Required action — The answer should be each line from the entries below that has the word "What" in it.

※

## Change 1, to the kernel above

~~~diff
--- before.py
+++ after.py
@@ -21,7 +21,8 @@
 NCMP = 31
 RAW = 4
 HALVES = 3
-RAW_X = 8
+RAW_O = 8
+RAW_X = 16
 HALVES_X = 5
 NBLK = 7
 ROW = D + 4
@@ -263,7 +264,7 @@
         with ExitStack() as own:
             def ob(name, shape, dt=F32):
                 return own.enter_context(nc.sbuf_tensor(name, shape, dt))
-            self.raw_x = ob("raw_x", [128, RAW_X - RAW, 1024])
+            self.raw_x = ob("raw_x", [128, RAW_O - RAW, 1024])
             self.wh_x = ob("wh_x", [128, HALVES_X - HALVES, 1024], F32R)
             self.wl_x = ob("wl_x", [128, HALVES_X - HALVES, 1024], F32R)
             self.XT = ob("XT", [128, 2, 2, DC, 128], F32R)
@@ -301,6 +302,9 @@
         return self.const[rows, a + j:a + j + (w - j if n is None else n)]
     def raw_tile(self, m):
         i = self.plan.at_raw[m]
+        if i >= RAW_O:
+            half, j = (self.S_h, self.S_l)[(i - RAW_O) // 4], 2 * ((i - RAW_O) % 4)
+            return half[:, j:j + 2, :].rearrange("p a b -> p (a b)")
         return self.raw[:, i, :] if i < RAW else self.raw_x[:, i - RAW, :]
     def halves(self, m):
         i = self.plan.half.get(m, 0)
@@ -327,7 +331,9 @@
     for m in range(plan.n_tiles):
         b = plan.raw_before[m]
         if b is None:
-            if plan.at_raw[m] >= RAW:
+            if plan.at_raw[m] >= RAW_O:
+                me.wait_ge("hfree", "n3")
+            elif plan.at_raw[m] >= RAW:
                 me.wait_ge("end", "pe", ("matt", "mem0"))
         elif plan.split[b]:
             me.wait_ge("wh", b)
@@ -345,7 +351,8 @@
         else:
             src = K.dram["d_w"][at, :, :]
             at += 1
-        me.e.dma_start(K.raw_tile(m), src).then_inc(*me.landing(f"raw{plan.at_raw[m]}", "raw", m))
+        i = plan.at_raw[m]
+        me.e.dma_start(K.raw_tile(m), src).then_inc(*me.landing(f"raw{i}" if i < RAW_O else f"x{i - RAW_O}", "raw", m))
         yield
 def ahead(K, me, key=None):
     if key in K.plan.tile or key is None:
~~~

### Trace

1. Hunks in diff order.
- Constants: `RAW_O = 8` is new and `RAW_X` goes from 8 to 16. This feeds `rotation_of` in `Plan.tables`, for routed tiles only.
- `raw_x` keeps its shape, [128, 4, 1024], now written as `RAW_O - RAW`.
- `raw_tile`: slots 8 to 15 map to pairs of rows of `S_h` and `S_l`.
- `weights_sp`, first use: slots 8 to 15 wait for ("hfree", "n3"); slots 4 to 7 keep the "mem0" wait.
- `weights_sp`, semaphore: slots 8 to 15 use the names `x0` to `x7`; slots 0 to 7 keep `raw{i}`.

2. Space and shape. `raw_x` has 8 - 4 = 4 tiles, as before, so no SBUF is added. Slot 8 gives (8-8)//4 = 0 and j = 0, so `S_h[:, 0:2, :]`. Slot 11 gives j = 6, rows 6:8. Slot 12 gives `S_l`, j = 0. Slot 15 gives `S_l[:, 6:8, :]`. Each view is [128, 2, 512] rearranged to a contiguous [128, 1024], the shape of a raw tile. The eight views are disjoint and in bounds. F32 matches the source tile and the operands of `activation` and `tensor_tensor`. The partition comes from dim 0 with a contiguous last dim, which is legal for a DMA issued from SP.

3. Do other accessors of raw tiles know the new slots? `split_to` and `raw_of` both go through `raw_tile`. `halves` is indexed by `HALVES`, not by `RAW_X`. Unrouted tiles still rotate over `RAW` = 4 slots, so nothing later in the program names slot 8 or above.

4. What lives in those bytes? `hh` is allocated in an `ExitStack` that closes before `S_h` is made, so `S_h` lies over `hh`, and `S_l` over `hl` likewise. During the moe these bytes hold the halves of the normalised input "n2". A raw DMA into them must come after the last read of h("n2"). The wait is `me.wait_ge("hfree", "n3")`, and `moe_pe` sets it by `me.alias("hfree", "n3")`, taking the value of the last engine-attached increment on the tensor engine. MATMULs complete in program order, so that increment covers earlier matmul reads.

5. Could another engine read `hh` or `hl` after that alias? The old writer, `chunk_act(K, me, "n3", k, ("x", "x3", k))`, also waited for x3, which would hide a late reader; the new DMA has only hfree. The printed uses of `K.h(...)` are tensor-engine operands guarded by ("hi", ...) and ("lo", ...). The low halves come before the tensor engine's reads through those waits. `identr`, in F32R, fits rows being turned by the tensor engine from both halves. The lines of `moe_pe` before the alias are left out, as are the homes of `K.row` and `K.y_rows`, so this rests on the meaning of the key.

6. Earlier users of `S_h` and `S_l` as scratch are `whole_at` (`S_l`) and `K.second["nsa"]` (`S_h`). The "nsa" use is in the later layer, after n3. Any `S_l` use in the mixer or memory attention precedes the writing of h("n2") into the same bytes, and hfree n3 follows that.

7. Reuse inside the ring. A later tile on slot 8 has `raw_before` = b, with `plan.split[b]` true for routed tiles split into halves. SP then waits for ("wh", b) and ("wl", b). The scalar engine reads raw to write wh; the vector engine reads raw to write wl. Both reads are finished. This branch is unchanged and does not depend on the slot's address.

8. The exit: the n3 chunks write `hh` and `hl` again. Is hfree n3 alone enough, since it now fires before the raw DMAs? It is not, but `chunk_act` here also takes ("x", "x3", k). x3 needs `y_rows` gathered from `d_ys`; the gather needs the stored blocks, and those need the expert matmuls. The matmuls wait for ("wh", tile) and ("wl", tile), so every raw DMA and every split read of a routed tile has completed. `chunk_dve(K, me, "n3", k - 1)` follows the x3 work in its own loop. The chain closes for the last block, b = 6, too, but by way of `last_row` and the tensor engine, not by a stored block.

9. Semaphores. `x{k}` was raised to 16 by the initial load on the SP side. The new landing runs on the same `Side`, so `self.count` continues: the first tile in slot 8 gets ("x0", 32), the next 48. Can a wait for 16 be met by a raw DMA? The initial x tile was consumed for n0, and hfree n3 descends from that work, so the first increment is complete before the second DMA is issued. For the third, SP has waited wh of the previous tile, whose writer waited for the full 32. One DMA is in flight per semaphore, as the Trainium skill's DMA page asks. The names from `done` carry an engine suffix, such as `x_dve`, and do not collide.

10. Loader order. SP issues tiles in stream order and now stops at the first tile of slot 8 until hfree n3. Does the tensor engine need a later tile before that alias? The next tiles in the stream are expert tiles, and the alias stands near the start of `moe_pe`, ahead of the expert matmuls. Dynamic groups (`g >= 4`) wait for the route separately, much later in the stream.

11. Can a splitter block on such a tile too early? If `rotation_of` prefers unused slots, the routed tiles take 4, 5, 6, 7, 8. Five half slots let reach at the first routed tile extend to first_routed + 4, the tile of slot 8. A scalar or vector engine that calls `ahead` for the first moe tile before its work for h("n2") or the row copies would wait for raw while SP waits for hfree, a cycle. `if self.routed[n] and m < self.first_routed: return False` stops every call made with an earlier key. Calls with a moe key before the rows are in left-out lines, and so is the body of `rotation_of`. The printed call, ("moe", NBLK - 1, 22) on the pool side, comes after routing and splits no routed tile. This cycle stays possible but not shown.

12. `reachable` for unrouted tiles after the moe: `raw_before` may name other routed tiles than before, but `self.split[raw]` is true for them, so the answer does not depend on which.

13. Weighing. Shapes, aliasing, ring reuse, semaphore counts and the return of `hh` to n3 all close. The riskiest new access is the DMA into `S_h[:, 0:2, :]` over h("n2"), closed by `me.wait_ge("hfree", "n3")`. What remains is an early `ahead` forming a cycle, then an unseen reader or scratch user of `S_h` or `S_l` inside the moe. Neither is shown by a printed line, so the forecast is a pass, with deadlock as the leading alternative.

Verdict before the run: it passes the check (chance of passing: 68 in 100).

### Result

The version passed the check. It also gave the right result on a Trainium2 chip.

※

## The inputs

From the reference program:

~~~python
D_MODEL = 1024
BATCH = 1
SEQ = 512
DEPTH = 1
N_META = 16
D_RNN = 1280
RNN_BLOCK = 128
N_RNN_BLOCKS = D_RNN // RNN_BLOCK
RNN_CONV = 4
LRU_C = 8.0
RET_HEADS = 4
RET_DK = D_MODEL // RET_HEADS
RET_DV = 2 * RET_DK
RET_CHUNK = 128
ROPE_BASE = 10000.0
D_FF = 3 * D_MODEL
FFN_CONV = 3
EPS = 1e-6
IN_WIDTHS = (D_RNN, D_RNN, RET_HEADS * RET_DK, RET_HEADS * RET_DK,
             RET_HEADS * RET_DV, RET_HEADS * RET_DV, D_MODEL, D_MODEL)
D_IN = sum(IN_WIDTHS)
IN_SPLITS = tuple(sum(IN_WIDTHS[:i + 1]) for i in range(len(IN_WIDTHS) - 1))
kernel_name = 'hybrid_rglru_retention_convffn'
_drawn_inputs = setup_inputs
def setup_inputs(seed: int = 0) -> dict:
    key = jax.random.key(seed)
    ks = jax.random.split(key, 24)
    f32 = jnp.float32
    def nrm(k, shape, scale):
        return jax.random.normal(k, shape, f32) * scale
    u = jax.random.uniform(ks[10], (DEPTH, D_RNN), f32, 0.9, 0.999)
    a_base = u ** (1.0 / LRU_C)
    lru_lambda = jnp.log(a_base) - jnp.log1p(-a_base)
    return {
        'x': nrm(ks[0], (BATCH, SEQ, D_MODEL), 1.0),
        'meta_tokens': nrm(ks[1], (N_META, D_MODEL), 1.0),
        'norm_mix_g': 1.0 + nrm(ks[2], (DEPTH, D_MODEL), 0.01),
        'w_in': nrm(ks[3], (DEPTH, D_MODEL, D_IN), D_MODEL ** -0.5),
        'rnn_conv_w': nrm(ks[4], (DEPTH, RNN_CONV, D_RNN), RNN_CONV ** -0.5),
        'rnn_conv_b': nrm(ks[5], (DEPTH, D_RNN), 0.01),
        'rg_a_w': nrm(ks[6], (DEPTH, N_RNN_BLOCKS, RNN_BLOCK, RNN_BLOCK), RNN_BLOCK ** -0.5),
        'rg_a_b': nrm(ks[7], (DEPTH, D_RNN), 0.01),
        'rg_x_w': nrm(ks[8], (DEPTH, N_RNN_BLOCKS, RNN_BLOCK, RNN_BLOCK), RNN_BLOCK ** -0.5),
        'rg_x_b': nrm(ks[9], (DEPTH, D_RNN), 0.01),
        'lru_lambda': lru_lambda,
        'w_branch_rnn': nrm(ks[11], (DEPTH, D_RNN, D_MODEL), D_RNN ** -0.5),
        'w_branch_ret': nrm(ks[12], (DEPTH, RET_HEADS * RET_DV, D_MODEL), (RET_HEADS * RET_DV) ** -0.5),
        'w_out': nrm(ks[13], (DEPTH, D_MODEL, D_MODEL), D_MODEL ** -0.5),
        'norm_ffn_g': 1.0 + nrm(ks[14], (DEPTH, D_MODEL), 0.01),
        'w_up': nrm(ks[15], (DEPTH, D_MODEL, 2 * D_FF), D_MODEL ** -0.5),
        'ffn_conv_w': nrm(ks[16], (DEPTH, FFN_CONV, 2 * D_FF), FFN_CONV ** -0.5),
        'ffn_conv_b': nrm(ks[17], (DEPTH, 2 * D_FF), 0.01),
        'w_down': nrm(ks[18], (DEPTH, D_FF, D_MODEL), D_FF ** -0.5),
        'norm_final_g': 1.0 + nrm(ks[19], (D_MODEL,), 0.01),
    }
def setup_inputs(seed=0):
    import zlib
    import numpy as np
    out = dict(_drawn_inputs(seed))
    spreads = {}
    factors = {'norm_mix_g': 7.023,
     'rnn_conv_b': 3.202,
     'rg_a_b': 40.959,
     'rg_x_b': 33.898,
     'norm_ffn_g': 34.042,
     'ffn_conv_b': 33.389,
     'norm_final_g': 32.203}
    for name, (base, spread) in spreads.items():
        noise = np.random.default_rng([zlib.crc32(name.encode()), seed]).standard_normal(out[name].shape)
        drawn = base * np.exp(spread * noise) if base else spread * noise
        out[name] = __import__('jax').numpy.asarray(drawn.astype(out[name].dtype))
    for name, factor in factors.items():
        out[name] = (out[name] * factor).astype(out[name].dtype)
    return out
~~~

※

Output —
4. What lives in those bytes? `hh` is allocated in an `ExitStack` that closes before `S_h` is made, so `S_h` lies over `hh`, and `S_l` over `hl` likewise. During the moe these bytes hold the halves of the normalised input "n2". A raw DMA into them must come after the last read of h("n2"). The wait is `me.wait_ge("hfree", "n3")`, and `moe_pe` sets it by `me.alias("hfree", "n3")`, taking the value of the last engine-attached increment on the tensor engine. MATMULs complete in program order, so that increment covers earlier matmul reads.
13. Weighing. Shapes, aliasing, ring reuse, semaphore counts and the return of `hh` to n3 all close. The riskiest new access is the DMA into `S_h[:, 0:2, :]` over h("n2"), closed by `me.wait_ge("hfree", "n3")`. What remains is an early `ahead` forming a cycle, then an unseen reader or scratch user of `S_h` or `S_l` inside the moe. Neither is shown by a printed line, so the forecast is a pass, with deadlock as the leading alternative.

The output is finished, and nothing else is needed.